■ **EXERCISE**:
Return every line of the data below that includes the string "operands".

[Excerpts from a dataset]
=-=-=-=-=

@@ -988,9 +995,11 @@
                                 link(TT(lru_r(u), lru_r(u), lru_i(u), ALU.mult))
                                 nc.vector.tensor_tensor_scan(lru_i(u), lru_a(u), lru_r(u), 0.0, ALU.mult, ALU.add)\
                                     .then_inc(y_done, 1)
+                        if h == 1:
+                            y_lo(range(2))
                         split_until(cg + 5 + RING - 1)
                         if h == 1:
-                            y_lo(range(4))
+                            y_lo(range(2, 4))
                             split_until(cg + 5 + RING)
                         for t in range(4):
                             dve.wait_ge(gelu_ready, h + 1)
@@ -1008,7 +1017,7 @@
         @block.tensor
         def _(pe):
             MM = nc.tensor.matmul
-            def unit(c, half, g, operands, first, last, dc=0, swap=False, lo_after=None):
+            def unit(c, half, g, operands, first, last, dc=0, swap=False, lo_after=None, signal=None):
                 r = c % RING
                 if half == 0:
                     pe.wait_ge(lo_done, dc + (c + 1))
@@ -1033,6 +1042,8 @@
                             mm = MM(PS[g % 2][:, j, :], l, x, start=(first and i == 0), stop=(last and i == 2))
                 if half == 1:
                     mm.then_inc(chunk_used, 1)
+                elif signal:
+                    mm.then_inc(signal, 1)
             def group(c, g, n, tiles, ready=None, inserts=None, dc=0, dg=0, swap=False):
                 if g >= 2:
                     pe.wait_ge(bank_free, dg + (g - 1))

=-=-=-=-=

■ **EXPECTED ANSWER**:
-            def unit(c, half, g, operands, first, last, dc=0, swap=False, lo_after=None):
+            def unit(c, half, g, operands, first, last, dc=0, swap=False, lo_after=None, signal=None):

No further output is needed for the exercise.